Stored records
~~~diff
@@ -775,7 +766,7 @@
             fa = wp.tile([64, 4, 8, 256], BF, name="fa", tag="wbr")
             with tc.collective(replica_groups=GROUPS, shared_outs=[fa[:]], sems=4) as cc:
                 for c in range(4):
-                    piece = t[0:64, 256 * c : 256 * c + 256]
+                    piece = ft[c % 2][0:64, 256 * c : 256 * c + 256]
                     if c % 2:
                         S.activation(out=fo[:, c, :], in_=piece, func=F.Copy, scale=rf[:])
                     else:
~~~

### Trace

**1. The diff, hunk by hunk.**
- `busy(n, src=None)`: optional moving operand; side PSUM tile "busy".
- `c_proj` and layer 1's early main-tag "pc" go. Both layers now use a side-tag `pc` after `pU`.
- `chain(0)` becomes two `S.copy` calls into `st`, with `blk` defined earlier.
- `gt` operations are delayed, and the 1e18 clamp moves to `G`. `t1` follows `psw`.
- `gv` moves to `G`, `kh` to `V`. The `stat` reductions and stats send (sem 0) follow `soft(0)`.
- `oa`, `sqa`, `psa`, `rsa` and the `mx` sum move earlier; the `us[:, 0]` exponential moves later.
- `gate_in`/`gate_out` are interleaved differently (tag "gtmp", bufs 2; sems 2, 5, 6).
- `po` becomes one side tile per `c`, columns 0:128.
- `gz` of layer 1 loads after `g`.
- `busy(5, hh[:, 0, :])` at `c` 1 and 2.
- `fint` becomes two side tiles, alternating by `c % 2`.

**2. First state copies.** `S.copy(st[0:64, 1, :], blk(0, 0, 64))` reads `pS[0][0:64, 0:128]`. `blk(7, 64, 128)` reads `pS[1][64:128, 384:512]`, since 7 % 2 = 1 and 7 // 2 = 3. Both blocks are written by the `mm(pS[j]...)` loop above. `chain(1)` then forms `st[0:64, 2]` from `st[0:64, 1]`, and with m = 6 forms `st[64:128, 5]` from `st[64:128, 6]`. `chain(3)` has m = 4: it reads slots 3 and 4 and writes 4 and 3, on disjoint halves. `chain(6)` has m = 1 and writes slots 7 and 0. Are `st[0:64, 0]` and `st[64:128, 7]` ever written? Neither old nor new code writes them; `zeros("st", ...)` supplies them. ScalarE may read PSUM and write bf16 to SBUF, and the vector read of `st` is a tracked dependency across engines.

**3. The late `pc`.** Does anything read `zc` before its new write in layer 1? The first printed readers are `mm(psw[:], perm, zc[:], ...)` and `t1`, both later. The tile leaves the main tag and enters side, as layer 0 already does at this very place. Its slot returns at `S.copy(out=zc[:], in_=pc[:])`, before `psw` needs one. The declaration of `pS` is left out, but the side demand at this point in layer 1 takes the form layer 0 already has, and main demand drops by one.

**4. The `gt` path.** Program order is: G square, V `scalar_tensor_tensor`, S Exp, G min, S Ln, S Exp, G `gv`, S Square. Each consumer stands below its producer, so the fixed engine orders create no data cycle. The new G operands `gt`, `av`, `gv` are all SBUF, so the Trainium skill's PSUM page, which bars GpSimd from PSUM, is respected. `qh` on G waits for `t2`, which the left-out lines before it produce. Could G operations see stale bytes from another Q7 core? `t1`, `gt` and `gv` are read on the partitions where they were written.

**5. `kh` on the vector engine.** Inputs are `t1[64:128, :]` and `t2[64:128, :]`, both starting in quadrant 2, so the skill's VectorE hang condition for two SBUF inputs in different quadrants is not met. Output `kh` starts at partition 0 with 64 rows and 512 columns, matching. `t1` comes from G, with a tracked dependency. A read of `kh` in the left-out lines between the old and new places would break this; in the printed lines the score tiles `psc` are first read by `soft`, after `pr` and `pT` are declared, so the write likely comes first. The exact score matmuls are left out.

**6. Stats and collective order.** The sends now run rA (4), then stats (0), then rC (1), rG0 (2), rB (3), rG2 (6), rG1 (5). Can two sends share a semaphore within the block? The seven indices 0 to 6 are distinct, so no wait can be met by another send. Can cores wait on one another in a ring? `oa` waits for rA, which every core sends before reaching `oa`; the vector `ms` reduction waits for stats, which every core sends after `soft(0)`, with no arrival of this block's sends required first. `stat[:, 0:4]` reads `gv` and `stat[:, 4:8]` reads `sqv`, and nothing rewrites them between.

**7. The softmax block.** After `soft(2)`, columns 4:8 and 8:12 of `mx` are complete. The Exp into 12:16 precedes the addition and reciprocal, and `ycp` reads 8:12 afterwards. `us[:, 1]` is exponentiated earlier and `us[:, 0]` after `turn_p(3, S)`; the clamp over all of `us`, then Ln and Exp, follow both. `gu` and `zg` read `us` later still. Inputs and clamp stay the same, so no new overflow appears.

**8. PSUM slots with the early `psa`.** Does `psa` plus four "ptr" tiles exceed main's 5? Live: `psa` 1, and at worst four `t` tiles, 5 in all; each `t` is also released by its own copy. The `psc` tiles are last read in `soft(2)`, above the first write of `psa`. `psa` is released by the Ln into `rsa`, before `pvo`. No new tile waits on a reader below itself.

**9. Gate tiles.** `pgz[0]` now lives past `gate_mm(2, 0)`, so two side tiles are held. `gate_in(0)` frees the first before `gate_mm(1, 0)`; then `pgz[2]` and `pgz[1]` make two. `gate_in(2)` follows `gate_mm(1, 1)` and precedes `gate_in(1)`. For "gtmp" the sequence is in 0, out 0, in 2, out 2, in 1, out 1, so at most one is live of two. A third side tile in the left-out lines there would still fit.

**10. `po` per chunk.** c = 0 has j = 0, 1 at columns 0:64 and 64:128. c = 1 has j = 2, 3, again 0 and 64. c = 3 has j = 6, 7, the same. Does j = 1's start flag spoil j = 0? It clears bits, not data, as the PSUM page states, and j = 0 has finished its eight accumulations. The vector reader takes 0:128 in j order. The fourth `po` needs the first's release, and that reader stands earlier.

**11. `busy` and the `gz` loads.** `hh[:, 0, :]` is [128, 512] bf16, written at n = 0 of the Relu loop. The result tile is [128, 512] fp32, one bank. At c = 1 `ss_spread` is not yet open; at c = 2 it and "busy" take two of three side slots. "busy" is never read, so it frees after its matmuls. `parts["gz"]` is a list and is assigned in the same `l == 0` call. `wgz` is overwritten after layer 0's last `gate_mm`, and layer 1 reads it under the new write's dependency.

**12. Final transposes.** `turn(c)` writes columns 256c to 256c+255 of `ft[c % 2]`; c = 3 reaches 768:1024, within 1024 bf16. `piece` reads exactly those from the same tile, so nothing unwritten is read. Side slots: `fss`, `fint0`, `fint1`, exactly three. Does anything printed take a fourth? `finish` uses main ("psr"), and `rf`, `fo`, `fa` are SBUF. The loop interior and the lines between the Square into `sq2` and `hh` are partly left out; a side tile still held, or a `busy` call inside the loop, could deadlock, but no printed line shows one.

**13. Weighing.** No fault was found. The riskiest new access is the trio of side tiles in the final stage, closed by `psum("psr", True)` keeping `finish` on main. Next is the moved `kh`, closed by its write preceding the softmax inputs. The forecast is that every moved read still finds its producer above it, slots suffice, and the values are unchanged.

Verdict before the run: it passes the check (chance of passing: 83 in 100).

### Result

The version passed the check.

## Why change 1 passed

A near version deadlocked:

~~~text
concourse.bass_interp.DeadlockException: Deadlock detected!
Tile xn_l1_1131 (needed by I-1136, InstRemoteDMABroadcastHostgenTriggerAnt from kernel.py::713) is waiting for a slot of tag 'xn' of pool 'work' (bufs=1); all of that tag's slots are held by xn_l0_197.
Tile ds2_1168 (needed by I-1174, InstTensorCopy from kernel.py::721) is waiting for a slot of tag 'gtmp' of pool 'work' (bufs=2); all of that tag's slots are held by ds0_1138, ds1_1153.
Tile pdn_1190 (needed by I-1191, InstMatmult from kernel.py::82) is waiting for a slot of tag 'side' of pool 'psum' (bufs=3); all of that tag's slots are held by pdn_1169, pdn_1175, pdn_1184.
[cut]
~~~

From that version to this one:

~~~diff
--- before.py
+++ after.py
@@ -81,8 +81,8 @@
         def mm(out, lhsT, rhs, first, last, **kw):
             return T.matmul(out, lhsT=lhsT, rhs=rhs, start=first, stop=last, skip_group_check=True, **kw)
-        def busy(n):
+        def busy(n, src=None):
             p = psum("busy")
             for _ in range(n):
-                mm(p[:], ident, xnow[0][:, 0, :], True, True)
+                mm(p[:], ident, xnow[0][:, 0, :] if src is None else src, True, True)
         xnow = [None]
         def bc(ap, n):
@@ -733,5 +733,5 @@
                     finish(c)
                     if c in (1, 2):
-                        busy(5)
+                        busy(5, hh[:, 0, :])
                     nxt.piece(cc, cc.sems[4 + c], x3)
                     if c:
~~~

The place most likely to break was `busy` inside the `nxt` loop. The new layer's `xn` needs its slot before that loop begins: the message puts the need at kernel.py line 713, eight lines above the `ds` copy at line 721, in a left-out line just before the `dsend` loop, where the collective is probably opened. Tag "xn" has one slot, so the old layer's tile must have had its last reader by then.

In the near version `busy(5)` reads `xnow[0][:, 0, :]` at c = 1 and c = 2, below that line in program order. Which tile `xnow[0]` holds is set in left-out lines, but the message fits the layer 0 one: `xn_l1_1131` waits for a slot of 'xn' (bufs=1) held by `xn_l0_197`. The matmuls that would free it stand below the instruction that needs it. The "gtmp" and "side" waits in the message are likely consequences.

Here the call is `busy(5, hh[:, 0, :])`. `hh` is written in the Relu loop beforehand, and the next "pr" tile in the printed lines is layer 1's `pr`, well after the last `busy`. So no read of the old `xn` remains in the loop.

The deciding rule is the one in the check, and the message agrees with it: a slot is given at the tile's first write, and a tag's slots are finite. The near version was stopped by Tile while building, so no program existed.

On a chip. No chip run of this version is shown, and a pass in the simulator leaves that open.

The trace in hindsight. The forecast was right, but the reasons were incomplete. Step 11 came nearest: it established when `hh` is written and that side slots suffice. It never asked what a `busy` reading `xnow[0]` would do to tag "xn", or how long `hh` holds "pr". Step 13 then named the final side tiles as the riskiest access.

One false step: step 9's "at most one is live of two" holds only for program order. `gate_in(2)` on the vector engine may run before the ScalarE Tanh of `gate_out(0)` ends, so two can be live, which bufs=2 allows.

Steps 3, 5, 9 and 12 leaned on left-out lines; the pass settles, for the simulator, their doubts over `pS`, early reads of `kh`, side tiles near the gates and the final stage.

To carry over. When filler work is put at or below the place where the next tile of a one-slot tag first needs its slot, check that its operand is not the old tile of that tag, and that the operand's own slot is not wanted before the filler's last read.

■ **PROBLEM**
Copy the records above exactly, beginning at the line that contains "are delayed, and" and stopping after the line that contains "reductions and stats".

■ **RESULT BELOW**
- `gt` operations are delayed, and the 1e18 clamp moves to `G`. `t1` follows `psw`.
- `gv` moves to `G`, `kh` to `V`. The `stat` reductions and stats send (sem 0) follow `soft(0)`.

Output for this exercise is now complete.